__What the task requires__. Of the lines in the data below, write out exactly those from the one holding "for k, hd in" through the one holding "# ... lines 820 to 914 stand in the diff", both included.

:: Supplied information

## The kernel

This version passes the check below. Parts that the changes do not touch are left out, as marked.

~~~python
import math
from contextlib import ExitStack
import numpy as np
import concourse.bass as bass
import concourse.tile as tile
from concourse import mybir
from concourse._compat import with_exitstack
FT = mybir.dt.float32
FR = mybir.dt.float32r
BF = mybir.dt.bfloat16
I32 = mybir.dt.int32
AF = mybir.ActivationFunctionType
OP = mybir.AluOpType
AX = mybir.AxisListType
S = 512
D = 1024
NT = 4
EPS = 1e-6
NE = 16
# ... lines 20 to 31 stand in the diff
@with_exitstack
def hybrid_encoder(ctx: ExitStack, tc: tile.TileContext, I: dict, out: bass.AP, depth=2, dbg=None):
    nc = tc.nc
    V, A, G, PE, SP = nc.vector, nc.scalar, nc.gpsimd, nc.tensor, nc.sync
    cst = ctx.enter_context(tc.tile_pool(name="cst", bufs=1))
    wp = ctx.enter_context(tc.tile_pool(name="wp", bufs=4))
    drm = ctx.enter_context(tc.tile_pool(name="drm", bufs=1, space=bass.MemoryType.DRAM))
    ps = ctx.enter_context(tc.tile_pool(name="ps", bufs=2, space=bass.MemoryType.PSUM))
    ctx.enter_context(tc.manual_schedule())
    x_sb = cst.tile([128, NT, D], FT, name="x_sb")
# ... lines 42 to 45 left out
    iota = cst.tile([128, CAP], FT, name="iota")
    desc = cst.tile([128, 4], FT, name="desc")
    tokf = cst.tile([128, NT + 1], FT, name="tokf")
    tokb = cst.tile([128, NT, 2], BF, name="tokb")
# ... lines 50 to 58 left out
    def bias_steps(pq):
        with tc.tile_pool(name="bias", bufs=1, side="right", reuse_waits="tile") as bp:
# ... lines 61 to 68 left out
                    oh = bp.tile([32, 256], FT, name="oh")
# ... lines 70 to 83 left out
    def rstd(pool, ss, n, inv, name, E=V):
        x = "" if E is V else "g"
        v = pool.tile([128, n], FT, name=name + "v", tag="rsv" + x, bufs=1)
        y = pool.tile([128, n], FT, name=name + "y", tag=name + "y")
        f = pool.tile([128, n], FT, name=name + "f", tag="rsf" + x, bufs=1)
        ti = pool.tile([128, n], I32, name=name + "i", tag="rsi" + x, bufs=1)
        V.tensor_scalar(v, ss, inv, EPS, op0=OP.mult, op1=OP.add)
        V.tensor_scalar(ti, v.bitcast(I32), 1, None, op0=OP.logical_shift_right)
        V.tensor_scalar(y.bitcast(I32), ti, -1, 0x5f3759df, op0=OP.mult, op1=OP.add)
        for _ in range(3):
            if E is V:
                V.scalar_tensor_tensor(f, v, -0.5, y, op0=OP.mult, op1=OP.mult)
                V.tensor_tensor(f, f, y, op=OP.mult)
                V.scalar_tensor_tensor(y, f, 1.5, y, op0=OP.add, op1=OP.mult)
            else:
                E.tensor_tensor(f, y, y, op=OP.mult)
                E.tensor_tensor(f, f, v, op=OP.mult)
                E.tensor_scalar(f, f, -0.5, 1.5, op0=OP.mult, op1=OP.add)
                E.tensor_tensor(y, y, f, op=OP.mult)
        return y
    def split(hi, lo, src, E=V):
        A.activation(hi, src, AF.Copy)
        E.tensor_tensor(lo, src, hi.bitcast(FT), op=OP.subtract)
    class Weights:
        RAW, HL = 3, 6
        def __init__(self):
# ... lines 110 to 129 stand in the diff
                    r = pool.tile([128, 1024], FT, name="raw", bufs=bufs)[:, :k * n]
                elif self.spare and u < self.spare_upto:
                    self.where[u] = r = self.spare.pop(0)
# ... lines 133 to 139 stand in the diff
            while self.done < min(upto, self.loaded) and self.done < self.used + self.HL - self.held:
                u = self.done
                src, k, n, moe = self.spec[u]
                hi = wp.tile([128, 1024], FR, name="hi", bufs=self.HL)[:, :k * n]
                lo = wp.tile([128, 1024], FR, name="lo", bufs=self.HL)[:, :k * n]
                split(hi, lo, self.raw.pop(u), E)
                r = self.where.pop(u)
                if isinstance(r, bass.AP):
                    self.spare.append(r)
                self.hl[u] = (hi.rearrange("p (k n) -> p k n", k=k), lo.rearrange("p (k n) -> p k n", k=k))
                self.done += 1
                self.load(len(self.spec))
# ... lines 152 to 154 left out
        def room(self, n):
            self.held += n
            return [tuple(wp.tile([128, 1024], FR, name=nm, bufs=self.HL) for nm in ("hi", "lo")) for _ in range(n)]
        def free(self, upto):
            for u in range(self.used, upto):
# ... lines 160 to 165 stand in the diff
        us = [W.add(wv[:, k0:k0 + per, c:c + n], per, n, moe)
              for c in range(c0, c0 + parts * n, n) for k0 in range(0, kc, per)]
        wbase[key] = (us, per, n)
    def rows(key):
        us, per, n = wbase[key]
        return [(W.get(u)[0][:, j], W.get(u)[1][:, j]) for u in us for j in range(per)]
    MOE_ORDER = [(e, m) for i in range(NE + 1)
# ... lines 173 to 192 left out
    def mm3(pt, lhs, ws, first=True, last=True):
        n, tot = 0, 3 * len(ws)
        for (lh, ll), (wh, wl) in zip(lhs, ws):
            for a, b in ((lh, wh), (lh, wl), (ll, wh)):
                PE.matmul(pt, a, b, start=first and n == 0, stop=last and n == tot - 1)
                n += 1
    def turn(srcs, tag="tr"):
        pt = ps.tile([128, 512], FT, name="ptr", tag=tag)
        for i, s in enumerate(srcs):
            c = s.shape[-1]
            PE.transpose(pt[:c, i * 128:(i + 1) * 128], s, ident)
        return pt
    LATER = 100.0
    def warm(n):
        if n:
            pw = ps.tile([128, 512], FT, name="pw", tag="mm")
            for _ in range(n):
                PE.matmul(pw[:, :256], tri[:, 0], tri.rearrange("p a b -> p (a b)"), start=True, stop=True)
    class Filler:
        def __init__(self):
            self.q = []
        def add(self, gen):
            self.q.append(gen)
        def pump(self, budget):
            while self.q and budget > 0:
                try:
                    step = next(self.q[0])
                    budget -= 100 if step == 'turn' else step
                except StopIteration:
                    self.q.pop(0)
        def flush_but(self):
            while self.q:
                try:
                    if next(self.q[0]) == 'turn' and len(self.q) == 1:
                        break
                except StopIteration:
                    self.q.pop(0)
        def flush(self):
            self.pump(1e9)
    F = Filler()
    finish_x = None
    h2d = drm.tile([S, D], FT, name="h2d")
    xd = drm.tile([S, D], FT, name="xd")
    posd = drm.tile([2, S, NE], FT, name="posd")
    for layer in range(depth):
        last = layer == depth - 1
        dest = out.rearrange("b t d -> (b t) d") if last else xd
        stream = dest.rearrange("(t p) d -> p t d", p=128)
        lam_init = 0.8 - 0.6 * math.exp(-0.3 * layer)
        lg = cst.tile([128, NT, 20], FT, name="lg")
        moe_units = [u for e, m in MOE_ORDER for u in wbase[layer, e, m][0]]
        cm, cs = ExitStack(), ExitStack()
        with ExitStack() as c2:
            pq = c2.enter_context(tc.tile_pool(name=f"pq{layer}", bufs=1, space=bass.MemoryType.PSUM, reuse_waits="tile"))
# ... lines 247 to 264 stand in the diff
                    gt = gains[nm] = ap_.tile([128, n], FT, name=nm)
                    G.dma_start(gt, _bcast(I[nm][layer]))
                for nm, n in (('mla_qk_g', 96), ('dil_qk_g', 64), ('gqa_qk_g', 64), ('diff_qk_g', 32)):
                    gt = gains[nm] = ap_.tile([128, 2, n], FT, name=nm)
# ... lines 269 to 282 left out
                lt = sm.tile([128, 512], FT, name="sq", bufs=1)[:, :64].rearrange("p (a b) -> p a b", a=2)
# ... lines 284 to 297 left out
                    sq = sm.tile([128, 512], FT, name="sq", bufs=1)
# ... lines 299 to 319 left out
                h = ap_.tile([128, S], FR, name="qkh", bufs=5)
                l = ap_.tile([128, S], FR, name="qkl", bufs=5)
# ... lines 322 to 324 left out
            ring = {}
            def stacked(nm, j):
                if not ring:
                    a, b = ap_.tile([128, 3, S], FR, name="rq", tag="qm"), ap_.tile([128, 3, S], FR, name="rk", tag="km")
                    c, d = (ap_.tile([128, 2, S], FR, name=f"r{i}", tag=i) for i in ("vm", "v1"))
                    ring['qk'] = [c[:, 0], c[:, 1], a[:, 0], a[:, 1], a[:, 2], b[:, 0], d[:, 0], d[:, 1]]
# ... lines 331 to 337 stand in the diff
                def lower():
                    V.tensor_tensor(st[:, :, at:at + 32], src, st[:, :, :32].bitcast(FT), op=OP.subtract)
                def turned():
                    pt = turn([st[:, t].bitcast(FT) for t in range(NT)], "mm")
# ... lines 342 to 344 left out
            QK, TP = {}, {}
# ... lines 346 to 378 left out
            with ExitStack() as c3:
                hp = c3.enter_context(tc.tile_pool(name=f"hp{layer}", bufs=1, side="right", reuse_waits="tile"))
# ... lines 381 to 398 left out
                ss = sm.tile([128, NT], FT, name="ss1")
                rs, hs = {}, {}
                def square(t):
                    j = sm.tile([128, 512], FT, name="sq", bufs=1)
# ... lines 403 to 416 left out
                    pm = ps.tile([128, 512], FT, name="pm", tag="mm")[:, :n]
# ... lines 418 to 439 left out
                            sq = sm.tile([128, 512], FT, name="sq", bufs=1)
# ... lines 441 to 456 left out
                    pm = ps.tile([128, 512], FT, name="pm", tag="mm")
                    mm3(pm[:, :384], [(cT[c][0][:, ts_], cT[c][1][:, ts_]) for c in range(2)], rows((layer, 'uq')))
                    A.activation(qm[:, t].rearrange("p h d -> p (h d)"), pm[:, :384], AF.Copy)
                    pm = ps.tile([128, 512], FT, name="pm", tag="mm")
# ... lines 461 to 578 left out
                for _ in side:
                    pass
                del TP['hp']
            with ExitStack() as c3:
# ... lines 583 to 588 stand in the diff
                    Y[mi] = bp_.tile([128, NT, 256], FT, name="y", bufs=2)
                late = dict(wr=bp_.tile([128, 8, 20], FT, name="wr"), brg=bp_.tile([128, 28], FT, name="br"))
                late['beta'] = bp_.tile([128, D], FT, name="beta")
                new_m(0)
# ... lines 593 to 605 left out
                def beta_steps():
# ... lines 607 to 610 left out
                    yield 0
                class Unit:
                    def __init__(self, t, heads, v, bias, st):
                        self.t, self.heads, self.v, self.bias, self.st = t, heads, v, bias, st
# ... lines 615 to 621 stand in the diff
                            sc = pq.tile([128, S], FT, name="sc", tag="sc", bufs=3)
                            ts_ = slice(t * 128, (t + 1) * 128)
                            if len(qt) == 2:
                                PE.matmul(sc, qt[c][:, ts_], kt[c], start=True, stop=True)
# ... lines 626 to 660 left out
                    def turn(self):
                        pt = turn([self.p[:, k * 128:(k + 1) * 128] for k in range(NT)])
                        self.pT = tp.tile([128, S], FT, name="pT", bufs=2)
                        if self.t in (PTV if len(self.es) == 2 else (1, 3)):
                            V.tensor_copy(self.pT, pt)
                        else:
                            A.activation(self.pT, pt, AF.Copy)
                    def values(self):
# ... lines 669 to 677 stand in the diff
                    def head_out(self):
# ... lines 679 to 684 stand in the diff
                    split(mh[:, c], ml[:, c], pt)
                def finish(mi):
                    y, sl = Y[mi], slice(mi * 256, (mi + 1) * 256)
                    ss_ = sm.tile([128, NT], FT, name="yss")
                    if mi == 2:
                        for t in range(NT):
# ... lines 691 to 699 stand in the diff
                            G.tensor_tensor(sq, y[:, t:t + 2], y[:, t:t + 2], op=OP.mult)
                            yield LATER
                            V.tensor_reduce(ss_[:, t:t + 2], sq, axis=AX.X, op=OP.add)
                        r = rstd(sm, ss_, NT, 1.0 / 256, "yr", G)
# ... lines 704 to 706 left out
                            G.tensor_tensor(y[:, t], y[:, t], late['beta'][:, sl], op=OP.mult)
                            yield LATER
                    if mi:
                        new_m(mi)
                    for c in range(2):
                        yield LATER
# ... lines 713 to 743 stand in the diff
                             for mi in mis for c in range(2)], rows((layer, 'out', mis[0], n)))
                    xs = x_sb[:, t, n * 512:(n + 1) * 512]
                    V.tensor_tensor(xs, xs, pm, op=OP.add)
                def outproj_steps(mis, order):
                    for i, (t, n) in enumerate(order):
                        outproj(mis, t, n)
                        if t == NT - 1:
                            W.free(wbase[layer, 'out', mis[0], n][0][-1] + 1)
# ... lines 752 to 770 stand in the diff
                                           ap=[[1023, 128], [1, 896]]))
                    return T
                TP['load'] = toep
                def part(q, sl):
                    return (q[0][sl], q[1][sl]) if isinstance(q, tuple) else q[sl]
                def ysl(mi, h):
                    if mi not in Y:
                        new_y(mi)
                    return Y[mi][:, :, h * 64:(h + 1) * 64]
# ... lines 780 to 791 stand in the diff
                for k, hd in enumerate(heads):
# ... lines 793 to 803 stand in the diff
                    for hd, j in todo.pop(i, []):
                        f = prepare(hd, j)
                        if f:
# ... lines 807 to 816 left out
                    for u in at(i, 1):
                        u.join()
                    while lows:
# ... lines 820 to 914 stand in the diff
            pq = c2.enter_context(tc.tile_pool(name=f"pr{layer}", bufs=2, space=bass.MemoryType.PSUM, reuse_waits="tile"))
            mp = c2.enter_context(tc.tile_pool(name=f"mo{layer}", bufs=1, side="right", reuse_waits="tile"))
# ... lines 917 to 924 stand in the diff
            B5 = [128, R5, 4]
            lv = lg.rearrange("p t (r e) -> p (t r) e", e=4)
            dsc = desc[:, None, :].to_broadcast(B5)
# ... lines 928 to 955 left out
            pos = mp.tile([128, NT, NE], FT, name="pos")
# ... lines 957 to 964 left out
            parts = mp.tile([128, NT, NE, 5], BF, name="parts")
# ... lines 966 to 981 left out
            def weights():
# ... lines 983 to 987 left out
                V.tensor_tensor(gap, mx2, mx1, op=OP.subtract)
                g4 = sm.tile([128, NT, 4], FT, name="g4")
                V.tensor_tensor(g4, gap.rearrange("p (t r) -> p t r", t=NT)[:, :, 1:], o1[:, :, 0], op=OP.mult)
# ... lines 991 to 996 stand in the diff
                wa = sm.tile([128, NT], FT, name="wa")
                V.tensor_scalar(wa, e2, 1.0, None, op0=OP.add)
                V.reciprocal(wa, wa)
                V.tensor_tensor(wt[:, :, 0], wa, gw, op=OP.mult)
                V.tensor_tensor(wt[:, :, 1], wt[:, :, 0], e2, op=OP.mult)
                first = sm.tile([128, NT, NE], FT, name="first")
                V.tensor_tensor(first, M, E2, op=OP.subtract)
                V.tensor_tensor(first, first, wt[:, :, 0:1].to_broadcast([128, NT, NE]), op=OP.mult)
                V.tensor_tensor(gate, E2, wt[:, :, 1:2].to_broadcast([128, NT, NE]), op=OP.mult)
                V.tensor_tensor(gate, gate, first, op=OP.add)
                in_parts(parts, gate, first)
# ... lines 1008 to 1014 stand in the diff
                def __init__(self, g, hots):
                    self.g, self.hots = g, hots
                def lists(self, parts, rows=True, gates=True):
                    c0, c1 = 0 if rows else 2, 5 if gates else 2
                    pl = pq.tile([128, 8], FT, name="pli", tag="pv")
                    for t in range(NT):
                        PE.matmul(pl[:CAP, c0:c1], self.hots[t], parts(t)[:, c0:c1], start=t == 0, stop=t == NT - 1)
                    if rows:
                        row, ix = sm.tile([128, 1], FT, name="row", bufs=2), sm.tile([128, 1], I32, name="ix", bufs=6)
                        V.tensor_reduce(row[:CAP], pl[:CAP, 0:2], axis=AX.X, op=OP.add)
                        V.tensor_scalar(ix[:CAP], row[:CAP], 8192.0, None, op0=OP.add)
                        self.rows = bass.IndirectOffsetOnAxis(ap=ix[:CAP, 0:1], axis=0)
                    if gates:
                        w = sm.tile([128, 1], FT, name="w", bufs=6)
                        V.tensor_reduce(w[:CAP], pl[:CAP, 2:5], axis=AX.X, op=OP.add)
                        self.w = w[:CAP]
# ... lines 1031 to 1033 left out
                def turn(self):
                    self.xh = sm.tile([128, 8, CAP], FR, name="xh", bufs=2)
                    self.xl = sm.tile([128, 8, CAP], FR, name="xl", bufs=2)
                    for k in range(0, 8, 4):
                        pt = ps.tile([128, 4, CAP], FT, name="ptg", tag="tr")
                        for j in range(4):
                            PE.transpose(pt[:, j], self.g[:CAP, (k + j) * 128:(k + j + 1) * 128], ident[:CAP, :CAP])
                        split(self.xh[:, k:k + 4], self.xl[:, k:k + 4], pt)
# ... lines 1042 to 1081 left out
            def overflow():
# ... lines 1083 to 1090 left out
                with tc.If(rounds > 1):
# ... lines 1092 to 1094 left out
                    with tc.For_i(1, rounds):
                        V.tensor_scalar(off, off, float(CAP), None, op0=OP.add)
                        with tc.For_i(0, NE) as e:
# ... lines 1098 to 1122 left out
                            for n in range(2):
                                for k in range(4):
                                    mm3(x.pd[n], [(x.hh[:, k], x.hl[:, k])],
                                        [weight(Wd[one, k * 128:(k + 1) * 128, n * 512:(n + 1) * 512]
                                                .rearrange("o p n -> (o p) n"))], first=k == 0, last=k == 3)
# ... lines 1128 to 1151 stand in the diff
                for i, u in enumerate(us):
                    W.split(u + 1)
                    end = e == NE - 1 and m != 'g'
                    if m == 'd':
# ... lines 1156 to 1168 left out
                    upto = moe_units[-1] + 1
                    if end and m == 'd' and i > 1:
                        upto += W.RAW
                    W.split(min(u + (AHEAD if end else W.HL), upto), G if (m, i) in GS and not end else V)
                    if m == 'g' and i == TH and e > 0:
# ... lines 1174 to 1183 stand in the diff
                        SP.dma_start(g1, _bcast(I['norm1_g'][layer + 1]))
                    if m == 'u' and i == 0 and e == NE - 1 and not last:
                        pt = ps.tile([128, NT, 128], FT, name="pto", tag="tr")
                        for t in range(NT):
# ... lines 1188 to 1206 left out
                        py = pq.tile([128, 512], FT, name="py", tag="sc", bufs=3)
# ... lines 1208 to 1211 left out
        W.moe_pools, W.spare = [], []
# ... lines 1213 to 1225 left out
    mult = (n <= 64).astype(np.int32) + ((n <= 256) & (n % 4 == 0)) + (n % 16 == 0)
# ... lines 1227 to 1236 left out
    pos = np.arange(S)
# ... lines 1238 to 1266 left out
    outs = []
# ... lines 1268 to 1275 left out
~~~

::::

__Written solution__.
                for k, hd in enumerate(heads):
# ... lines 793 to 803 stand in the diff
                    for hd, j in todo.pop(i, []):
                        f = prepare(hd, j)
                        if f:
# ... lines 807 to 816 left out
                    for u in at(i, 1):
                        u.join()
                    while lows:
# ... lines 820 to 914 stand in the diff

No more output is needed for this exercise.